Stored entries:
---*---

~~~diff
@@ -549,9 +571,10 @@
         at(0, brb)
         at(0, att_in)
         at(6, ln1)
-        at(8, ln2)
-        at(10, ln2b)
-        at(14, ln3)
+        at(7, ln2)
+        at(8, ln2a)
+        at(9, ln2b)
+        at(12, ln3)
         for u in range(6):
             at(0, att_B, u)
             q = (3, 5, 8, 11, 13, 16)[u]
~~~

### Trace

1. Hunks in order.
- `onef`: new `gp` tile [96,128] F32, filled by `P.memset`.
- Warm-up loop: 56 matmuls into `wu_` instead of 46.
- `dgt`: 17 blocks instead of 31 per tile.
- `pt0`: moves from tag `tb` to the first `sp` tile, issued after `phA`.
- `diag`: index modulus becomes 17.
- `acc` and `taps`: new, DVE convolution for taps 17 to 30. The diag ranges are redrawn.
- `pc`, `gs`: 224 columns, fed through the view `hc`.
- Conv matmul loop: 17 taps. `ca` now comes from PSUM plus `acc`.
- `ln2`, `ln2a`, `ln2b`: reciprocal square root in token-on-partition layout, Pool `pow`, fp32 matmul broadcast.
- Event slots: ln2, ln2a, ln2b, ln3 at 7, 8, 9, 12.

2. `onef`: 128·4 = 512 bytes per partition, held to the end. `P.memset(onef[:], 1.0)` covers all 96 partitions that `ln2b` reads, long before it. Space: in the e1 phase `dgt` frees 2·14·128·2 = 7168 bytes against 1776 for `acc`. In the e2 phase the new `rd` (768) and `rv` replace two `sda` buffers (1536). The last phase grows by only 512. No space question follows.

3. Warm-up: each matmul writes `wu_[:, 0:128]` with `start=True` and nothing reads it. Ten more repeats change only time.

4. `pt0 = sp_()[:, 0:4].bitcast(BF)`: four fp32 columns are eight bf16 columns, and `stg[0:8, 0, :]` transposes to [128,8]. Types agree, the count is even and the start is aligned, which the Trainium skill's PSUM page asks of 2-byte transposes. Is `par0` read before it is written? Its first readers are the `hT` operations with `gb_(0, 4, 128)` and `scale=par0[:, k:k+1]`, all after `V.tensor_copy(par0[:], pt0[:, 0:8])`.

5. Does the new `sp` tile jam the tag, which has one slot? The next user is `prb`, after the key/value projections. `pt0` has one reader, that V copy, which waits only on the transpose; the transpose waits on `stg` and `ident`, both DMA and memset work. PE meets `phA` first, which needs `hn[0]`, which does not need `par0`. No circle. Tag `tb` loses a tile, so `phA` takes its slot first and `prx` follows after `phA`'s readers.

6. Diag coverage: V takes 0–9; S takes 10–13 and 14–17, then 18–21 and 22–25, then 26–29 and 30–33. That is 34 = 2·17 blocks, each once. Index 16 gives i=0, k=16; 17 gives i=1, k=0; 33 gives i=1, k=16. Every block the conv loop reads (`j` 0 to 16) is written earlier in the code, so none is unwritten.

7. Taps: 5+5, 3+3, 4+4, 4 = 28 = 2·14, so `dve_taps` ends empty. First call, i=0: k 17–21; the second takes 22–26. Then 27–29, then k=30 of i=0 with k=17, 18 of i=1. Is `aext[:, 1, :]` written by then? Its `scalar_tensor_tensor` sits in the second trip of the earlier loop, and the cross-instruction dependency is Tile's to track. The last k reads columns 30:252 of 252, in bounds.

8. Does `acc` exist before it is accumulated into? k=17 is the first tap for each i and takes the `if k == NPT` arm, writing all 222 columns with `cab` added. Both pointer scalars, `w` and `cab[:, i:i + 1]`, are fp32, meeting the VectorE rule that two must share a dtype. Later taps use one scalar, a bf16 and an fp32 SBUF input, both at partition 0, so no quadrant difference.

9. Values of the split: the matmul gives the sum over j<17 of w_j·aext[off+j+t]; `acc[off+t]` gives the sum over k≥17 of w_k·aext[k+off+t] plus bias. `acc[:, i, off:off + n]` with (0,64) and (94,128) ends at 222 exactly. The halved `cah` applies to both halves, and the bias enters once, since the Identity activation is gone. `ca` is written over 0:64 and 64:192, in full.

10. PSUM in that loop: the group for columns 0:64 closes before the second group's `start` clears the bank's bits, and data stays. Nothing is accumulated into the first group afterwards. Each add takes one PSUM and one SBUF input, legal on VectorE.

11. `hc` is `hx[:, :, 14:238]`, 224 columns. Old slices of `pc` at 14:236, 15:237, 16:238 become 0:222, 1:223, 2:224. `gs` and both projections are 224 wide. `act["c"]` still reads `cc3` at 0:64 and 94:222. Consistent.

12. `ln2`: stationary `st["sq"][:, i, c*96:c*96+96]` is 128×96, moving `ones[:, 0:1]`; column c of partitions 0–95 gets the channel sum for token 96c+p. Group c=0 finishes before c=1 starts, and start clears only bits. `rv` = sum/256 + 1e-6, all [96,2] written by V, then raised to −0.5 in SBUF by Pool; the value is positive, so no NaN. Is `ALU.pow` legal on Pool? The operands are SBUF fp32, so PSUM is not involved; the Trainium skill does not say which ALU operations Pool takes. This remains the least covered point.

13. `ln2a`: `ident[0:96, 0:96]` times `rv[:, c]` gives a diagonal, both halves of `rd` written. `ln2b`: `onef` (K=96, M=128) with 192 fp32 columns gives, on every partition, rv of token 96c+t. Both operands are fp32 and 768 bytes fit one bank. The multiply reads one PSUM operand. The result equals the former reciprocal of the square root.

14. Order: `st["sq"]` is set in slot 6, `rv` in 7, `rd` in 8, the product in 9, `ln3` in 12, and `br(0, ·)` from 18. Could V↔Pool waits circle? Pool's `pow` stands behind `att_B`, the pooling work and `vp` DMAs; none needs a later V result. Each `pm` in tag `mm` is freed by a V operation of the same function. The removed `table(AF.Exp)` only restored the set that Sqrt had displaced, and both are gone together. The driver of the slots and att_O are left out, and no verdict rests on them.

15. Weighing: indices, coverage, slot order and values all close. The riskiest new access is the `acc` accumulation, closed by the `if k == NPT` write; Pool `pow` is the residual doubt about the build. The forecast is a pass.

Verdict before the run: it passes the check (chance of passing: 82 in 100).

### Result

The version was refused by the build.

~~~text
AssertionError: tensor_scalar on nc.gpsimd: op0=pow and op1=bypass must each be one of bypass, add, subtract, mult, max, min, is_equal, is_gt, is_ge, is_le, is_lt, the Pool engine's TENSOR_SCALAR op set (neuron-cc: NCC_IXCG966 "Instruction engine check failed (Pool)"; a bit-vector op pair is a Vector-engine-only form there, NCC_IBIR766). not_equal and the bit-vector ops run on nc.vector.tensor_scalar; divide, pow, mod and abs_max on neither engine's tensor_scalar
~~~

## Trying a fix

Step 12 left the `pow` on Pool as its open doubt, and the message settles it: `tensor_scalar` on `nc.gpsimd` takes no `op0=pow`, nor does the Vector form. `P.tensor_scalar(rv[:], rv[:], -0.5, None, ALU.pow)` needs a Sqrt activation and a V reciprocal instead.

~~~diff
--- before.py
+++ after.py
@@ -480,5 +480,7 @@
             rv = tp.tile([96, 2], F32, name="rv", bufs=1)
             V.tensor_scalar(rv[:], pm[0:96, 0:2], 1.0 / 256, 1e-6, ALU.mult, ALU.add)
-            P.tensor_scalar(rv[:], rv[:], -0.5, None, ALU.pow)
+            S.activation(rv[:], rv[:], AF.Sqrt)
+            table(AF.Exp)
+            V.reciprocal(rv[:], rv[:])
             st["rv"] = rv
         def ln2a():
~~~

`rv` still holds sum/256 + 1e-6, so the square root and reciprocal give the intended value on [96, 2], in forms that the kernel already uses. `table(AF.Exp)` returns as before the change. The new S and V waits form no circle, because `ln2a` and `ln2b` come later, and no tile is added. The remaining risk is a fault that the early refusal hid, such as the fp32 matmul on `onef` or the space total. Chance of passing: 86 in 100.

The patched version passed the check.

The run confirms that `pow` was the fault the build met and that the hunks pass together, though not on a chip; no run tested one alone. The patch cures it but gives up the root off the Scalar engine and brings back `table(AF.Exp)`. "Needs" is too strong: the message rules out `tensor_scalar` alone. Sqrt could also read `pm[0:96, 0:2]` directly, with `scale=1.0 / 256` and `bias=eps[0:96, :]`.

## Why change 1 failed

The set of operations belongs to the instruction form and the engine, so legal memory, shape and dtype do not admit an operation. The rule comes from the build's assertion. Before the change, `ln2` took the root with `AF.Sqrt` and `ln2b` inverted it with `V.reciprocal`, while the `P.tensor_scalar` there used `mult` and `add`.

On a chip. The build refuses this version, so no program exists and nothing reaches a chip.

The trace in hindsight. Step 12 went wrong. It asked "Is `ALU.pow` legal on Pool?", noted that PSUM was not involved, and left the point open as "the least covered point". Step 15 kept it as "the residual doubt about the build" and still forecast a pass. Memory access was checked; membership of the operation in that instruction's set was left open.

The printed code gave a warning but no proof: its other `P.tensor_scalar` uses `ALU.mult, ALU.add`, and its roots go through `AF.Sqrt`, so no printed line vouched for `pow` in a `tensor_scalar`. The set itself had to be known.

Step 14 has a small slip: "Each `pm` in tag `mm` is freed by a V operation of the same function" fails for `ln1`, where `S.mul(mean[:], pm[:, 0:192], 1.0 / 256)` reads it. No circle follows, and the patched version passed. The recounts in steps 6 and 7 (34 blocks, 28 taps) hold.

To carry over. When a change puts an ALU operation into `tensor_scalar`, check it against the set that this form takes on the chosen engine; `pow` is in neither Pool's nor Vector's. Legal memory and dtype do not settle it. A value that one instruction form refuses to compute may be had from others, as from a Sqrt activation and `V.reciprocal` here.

---*---

ACTIVITY: The answer must consist of each line from the entries that contains the string "Warm".

RESPONSE AREA:
- Warm-up loop: 56 matmuls into `wu_` instead of 46.
3. Warm-up: each matmul writes `wu_[:, 0:128]` with `start=True` and nothing reads it. Ten more repeats change only time.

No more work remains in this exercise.